## EXERCISE
Would you please copy every line below that includes the string "MAXQ"?

══════════════════════════════

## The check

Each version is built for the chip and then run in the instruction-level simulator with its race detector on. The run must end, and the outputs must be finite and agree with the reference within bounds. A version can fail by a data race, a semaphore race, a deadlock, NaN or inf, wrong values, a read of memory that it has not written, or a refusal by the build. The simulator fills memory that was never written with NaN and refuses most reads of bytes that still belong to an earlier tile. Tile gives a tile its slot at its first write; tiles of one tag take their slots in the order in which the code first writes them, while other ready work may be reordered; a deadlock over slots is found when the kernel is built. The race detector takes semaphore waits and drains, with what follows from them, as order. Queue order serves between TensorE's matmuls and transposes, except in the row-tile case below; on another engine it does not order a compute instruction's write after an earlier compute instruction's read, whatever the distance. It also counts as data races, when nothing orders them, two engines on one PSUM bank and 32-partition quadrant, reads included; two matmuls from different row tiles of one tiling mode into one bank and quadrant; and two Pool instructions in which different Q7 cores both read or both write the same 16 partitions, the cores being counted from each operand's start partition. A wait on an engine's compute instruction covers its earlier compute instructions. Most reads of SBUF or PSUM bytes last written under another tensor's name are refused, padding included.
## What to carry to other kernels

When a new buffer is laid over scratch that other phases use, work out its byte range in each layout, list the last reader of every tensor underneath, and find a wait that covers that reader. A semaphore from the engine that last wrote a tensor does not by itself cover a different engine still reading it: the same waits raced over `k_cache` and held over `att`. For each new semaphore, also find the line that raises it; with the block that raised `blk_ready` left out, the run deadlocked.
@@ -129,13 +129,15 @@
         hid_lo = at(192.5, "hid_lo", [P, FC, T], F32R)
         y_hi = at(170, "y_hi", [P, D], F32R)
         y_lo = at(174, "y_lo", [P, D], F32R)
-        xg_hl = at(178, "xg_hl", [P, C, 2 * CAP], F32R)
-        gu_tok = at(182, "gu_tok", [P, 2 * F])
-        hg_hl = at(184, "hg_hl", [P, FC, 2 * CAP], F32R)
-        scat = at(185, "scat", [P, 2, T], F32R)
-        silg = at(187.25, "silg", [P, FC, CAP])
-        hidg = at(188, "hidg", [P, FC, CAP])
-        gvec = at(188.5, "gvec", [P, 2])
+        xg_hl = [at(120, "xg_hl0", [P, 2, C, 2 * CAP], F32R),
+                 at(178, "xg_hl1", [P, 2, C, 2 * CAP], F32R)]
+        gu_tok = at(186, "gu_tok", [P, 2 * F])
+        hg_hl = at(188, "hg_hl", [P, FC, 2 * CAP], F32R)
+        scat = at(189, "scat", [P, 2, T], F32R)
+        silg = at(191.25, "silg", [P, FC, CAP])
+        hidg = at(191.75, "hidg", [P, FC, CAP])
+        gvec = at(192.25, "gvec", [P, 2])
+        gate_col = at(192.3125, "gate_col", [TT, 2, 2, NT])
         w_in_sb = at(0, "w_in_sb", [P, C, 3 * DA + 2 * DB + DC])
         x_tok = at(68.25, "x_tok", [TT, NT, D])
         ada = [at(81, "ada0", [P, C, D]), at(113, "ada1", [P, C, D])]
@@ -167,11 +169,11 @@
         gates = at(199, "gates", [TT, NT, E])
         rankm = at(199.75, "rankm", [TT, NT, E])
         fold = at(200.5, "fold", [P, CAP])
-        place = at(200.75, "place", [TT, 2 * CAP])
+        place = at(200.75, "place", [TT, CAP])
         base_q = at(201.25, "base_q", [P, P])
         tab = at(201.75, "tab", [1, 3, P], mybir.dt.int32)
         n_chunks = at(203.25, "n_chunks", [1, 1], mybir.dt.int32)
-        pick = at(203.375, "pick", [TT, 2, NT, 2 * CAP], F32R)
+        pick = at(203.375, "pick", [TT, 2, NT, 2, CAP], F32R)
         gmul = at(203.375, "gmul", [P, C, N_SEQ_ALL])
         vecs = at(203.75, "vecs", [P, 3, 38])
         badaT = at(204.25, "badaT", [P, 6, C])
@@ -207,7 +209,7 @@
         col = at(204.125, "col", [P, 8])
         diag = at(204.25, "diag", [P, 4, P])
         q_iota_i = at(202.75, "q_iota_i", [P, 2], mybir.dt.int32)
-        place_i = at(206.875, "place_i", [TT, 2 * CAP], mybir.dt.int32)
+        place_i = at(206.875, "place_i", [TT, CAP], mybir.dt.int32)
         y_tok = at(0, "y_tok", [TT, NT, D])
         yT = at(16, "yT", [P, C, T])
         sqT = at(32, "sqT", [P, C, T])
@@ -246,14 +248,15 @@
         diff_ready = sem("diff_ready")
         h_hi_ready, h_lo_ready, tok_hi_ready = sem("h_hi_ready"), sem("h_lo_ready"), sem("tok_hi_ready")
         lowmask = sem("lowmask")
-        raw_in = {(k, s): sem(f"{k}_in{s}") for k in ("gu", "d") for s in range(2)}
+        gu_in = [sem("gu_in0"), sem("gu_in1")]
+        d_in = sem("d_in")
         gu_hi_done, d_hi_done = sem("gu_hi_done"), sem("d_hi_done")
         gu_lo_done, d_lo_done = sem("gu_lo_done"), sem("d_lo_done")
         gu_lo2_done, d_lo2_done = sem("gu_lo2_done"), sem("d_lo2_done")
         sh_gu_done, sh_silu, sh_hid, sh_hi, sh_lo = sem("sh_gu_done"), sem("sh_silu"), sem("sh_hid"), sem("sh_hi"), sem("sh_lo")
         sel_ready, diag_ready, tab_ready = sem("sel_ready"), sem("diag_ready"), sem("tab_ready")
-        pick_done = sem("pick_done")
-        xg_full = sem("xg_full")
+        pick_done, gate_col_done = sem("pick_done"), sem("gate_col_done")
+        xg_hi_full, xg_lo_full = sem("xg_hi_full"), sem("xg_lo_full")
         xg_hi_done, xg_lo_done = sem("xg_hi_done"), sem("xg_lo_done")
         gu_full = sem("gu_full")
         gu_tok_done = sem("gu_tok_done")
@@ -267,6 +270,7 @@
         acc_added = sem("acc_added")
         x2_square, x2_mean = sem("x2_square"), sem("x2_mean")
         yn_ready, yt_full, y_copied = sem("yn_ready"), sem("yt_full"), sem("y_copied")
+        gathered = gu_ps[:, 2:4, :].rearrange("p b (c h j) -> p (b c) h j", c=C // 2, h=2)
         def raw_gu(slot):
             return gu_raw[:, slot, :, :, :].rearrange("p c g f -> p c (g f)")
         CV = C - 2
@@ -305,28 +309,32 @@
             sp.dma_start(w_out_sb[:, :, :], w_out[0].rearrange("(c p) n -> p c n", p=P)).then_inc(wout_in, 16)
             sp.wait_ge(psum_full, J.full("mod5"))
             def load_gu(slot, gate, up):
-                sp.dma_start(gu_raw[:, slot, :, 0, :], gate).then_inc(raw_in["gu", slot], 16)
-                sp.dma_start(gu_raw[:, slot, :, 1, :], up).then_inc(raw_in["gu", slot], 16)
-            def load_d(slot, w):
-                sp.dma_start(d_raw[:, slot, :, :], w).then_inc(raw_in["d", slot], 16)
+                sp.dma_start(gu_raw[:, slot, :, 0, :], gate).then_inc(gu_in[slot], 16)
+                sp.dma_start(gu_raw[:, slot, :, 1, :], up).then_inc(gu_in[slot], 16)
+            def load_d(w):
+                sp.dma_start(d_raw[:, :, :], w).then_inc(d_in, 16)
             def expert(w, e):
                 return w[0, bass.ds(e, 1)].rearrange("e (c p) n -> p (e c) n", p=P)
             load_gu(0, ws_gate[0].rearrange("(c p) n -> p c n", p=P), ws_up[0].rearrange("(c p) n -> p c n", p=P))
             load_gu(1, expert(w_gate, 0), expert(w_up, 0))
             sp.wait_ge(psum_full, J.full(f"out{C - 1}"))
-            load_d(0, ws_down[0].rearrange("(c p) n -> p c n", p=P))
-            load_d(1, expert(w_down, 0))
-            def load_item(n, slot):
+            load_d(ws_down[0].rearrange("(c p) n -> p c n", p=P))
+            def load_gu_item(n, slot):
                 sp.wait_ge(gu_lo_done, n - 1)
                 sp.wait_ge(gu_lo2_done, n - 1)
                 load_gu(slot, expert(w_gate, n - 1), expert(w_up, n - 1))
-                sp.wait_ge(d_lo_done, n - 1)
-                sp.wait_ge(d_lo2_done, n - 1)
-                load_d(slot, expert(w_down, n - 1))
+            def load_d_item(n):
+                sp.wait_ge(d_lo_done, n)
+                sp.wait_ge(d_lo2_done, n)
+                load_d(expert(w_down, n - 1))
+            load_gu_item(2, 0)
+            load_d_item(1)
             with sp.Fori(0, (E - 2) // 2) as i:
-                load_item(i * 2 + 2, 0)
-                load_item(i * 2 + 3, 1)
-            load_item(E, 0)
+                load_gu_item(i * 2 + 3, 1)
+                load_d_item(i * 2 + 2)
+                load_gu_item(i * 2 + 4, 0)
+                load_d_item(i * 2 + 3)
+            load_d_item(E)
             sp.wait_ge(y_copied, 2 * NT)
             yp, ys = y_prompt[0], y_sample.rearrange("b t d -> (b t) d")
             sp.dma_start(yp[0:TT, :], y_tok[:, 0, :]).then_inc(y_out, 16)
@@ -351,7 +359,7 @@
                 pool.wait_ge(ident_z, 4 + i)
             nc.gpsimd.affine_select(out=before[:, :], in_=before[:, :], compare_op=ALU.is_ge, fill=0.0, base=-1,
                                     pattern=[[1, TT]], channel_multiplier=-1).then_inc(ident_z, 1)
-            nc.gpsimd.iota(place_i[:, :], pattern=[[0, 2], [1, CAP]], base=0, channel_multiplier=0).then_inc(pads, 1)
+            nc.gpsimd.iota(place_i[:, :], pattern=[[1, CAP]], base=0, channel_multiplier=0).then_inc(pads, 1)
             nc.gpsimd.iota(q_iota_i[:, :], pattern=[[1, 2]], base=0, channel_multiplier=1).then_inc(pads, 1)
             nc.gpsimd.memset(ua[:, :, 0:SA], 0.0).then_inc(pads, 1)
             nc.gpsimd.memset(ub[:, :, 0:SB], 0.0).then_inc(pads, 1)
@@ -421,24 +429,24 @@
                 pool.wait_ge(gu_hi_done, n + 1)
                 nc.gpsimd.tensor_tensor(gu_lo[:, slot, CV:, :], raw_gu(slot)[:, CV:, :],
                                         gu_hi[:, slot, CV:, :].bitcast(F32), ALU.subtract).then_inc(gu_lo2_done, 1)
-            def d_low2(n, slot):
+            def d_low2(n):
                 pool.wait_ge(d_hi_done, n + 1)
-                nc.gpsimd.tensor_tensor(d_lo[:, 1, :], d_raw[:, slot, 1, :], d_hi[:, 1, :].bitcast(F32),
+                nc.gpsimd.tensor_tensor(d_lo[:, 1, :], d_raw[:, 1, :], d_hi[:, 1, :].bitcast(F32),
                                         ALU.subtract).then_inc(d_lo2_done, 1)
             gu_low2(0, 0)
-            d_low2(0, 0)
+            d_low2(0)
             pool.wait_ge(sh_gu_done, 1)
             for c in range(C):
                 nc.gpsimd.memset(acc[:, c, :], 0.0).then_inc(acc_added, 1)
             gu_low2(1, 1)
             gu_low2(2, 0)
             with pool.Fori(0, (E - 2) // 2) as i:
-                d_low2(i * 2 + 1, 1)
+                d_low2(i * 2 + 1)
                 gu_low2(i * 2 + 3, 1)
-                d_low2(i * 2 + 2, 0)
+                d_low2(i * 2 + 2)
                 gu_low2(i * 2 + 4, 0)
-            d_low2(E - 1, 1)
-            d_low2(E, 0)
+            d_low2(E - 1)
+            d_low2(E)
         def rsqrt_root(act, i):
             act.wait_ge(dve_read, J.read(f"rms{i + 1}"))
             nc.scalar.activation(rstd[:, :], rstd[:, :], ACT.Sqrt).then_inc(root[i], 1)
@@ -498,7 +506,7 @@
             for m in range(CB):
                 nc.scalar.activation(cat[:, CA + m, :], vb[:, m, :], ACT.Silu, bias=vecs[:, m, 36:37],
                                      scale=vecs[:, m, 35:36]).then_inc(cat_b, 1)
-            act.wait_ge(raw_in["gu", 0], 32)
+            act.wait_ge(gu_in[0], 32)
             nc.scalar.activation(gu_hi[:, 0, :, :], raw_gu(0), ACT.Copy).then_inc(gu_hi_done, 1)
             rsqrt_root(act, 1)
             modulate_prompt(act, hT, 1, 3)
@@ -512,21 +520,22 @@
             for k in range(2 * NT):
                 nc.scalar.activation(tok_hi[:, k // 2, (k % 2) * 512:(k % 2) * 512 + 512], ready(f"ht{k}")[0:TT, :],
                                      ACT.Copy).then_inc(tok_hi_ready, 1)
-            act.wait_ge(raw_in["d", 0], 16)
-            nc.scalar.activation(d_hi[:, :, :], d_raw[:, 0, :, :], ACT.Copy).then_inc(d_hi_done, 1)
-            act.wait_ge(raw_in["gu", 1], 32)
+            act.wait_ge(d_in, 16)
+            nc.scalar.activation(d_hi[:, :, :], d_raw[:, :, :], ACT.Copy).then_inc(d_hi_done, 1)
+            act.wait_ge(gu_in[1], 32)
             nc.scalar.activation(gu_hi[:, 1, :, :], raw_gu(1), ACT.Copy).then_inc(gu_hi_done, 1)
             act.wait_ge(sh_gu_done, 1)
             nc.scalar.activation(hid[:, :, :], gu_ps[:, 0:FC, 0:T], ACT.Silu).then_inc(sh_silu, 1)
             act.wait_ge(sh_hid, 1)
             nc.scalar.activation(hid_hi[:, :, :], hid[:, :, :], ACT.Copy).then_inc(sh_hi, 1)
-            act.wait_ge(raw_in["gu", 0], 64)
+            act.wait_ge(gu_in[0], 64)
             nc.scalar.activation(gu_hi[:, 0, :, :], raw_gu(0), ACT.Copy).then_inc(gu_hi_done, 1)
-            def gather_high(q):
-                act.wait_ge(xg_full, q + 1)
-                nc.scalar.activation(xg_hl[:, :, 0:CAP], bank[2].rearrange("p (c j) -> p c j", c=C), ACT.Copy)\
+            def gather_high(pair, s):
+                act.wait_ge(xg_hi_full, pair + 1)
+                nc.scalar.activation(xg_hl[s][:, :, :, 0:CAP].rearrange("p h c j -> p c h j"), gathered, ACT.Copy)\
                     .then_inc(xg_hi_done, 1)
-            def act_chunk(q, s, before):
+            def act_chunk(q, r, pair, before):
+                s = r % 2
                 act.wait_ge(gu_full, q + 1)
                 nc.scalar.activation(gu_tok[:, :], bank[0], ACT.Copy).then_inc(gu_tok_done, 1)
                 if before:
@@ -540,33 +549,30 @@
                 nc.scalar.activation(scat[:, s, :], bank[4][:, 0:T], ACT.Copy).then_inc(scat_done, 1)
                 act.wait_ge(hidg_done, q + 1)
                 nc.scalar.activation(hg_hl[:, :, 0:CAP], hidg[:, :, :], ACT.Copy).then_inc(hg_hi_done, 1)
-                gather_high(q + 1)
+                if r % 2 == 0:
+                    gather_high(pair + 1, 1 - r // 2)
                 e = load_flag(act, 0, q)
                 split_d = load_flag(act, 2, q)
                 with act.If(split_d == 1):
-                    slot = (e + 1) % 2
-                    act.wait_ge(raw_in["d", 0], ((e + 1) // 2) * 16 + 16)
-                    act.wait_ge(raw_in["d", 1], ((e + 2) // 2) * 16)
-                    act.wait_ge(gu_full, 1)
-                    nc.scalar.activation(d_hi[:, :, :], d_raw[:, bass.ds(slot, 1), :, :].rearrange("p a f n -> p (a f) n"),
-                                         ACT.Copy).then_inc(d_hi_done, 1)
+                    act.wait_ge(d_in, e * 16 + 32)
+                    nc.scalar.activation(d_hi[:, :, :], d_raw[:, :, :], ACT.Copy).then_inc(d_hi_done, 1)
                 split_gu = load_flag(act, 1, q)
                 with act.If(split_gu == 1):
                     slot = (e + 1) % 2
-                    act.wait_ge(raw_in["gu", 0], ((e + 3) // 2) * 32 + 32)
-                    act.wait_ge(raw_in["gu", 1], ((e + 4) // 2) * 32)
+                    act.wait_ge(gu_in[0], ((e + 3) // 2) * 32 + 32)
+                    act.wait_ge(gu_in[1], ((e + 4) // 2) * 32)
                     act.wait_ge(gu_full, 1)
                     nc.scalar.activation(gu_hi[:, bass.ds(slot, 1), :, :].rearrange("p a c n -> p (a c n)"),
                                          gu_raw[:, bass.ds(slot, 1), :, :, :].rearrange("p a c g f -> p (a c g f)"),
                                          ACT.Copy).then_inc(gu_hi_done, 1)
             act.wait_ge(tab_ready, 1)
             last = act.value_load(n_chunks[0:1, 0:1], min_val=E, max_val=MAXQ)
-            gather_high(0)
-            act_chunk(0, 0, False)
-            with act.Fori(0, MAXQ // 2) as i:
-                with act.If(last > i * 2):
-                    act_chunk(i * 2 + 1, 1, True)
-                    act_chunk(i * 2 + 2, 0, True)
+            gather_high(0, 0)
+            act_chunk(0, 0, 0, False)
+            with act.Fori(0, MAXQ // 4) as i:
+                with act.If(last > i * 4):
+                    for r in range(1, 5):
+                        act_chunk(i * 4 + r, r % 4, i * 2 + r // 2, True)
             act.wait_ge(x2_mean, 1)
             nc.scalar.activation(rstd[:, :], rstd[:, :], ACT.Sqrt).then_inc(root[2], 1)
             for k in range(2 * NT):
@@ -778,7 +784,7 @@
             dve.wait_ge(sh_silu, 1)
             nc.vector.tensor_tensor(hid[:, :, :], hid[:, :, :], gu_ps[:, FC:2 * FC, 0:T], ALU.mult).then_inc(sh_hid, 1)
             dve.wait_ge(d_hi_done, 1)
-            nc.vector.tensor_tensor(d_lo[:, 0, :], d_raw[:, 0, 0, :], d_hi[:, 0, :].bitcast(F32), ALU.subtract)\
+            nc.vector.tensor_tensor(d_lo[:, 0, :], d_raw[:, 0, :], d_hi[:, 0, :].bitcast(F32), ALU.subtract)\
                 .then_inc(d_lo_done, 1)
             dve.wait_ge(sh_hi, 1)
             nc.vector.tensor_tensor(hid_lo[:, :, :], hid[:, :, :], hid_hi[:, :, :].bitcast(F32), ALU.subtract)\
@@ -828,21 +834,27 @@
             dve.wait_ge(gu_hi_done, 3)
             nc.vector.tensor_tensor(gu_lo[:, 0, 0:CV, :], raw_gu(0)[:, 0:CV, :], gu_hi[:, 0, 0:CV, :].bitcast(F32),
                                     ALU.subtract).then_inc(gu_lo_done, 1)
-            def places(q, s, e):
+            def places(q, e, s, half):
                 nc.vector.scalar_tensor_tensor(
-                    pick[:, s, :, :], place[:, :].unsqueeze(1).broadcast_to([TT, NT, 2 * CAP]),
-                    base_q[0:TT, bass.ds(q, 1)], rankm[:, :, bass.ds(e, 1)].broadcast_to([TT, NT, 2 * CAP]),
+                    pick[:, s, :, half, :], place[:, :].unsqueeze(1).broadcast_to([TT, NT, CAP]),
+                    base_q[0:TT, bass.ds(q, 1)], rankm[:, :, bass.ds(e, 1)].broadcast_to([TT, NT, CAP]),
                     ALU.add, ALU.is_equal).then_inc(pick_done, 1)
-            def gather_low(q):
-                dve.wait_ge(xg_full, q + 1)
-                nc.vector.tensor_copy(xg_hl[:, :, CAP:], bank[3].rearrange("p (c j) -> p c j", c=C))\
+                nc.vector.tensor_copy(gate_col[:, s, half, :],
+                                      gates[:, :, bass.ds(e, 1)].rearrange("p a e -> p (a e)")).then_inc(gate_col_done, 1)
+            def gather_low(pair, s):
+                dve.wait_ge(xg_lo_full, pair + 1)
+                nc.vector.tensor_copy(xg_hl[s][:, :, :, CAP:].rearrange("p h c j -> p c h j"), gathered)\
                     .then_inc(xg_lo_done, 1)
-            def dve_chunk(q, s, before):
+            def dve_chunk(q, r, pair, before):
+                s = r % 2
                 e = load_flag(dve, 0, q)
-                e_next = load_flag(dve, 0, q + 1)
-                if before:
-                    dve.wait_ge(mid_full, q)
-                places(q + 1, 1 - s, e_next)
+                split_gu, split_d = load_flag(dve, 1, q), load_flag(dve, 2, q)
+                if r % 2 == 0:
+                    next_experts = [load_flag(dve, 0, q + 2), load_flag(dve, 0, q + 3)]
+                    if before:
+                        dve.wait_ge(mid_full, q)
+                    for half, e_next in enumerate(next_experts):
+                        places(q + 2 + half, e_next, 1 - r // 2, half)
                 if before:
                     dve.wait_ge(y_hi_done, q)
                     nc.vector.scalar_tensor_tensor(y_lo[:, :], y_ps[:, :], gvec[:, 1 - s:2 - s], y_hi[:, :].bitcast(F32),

══════════════════════════════

## EXERCISE RESULT
             last = act.value_load(n_chunks[0:1, 0:1], min_val=E, max_val=MAXQ)
-            with act.Fori(0, MAXQ // 2) as i:
+            with act.Fori(0, MAXQ // 4) as i:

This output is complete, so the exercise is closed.